• [What is expected] Tally the lines below that include "moves" and give only the total.
Records shown: Begin
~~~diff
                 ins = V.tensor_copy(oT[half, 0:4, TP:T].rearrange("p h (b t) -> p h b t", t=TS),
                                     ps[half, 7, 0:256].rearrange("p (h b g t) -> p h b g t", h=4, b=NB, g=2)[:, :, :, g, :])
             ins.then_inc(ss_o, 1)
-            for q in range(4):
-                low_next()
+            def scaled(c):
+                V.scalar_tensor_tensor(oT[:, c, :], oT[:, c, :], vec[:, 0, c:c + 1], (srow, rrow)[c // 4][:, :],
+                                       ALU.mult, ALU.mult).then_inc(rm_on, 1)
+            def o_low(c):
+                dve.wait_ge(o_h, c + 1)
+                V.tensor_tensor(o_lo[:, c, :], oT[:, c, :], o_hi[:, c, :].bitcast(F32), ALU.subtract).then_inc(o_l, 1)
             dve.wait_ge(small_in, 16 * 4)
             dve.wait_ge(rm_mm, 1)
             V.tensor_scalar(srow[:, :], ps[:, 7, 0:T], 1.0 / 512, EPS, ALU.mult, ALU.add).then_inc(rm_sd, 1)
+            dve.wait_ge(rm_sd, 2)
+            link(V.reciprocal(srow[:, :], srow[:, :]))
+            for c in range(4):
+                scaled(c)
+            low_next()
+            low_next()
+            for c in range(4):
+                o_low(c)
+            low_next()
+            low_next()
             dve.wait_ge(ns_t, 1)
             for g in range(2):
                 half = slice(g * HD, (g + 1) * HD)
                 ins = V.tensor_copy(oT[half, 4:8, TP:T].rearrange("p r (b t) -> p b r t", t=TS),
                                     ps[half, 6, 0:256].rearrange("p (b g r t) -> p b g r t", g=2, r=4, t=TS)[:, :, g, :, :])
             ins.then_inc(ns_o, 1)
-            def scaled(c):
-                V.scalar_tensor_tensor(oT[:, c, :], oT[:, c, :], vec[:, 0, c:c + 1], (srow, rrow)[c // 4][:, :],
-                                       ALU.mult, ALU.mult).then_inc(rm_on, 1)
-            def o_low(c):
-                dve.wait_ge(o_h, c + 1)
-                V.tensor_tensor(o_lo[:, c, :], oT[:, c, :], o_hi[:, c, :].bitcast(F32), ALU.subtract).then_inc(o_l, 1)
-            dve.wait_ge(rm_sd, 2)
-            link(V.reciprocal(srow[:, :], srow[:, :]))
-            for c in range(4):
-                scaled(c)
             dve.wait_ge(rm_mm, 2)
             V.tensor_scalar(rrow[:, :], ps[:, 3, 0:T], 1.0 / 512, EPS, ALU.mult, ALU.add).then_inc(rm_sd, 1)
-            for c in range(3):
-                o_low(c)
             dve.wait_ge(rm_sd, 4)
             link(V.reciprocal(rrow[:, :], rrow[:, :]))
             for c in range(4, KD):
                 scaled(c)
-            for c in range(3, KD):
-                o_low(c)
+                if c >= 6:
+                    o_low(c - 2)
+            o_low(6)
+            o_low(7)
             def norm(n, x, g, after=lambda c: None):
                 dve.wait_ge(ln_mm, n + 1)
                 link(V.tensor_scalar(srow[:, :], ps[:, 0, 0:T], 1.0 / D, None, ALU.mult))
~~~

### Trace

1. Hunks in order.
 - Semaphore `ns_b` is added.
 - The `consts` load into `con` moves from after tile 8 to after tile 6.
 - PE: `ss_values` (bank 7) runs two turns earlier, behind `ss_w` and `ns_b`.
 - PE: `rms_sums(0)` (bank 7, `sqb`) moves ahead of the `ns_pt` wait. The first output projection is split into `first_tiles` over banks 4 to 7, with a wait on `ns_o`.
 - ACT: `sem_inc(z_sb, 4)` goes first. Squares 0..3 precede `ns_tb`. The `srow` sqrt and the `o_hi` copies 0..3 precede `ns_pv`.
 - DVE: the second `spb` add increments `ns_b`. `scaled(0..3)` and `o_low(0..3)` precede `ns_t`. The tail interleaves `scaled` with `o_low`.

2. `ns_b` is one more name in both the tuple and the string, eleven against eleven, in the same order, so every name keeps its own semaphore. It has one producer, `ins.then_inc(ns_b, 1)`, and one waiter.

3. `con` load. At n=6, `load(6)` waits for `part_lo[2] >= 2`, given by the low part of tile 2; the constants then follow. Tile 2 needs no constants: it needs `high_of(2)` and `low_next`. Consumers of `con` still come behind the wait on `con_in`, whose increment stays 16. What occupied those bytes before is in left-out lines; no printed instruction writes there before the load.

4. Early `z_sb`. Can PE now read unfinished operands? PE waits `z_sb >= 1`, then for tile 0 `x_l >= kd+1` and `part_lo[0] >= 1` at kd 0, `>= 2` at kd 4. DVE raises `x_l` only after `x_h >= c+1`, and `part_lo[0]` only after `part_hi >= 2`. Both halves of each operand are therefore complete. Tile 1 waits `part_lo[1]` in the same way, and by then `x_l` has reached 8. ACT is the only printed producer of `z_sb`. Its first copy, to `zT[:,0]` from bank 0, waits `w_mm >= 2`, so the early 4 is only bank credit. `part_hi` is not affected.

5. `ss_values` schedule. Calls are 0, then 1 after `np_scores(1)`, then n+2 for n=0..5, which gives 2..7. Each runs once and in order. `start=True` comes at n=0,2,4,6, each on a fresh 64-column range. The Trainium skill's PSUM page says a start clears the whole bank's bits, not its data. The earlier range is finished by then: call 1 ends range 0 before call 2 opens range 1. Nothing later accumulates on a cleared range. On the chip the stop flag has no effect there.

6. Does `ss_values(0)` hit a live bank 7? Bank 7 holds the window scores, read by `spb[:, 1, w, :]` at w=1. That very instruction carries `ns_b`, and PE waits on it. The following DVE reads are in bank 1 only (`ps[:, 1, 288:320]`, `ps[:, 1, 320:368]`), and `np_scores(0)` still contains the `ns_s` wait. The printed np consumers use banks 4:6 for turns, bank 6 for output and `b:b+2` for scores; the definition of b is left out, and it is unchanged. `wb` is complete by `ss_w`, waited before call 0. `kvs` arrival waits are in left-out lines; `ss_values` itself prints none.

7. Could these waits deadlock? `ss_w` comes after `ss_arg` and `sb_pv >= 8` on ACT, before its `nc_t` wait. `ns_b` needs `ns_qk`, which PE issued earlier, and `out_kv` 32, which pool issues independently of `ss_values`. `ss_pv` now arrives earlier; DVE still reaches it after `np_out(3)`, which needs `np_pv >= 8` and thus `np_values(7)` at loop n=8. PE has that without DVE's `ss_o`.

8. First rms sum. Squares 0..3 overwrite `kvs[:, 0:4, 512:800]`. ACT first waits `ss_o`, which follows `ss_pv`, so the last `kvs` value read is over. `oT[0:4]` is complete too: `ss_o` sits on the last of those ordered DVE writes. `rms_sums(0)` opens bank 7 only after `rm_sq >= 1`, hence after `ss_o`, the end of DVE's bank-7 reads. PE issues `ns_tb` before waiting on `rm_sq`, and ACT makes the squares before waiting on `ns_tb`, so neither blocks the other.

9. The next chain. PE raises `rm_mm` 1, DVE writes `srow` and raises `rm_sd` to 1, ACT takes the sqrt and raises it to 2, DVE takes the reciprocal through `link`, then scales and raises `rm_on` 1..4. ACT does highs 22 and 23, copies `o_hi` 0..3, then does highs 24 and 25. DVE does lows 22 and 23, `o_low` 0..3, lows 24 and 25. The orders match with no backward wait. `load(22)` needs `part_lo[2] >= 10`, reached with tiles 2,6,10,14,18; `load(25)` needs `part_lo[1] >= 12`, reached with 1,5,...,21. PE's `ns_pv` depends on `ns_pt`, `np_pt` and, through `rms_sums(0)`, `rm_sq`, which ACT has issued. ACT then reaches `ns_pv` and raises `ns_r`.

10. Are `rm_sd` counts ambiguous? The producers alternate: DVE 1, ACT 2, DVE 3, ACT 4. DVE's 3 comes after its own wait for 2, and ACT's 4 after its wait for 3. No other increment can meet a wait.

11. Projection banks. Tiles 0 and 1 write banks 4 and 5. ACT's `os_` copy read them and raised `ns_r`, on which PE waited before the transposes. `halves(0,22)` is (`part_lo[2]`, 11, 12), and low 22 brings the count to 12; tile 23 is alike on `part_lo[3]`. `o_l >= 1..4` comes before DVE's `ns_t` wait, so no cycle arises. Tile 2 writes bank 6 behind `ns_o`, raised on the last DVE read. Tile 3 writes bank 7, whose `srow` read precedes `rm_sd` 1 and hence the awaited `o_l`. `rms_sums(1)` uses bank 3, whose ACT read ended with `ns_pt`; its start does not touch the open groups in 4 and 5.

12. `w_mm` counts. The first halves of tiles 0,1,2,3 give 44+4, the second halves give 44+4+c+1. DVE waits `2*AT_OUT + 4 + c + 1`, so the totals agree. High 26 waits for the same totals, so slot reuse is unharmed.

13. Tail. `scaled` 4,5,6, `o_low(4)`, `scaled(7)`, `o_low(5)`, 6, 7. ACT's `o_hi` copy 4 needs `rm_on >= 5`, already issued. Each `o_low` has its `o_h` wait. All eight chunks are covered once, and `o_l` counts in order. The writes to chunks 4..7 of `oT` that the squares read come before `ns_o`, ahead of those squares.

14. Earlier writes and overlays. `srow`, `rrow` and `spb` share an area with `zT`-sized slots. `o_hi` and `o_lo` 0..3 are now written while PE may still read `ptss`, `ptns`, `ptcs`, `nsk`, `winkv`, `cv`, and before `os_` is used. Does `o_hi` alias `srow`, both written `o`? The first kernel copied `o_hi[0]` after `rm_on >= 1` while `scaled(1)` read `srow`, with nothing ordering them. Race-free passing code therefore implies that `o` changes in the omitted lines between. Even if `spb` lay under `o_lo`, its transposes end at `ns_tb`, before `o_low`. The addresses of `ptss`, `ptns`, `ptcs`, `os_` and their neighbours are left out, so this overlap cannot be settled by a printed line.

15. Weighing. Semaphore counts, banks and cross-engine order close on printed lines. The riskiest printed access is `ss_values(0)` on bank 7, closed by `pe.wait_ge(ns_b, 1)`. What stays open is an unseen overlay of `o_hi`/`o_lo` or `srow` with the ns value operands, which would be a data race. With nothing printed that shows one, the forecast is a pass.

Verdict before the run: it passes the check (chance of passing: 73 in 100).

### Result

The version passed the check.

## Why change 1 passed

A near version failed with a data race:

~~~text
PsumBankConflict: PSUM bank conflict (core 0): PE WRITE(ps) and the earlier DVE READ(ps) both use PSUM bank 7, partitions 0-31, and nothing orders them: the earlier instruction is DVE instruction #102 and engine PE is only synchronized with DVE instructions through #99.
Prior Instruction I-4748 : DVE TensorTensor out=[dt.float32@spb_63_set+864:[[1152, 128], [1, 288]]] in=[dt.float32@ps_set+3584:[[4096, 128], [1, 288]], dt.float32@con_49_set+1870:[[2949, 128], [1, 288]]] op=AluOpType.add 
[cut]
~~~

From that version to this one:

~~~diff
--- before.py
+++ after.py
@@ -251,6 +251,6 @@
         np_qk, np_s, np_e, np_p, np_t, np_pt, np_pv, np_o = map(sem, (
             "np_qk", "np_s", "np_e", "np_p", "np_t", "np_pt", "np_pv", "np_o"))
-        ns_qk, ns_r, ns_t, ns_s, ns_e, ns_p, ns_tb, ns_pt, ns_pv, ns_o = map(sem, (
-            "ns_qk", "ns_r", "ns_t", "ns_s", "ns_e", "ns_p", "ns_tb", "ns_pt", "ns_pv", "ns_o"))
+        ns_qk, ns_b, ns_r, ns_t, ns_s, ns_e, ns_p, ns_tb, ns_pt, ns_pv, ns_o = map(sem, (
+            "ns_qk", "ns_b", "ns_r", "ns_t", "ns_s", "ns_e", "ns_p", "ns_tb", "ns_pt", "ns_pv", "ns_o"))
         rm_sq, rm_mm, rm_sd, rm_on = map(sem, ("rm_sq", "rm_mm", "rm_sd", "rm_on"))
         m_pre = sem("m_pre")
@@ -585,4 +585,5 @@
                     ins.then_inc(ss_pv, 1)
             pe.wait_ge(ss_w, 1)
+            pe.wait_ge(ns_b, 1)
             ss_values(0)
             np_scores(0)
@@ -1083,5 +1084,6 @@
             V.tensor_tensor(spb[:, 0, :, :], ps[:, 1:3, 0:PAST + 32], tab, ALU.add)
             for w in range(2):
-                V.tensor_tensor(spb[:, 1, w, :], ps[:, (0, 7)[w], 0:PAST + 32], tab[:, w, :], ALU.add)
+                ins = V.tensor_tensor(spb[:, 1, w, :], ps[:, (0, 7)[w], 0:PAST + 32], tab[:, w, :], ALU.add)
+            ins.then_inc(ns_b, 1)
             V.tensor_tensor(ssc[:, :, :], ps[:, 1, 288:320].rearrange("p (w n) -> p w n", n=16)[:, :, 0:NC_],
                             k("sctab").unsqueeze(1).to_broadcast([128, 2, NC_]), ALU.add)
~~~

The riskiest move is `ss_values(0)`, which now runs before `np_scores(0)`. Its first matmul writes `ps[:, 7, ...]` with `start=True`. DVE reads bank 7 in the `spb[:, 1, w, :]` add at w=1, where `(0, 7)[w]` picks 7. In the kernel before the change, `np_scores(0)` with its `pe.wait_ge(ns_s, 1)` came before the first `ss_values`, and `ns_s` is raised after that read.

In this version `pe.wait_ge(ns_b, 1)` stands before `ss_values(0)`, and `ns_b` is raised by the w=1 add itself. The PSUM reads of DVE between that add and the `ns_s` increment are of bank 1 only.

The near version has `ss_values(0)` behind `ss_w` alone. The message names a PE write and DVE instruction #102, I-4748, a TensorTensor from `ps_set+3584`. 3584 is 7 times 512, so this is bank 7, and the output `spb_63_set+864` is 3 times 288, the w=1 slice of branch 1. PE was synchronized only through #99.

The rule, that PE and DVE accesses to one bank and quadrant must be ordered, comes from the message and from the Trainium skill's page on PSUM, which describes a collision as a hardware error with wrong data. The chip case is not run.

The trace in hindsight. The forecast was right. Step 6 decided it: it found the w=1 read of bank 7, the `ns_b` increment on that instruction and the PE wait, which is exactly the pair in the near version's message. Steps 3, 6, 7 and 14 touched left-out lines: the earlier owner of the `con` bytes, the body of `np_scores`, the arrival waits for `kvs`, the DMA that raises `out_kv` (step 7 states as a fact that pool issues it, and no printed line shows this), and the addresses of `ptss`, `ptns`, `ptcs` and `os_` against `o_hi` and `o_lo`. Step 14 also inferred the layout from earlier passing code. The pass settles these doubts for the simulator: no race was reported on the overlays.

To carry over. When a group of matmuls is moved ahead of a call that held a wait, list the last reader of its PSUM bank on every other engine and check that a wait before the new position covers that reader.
Records shown: End
• [Your solution] 2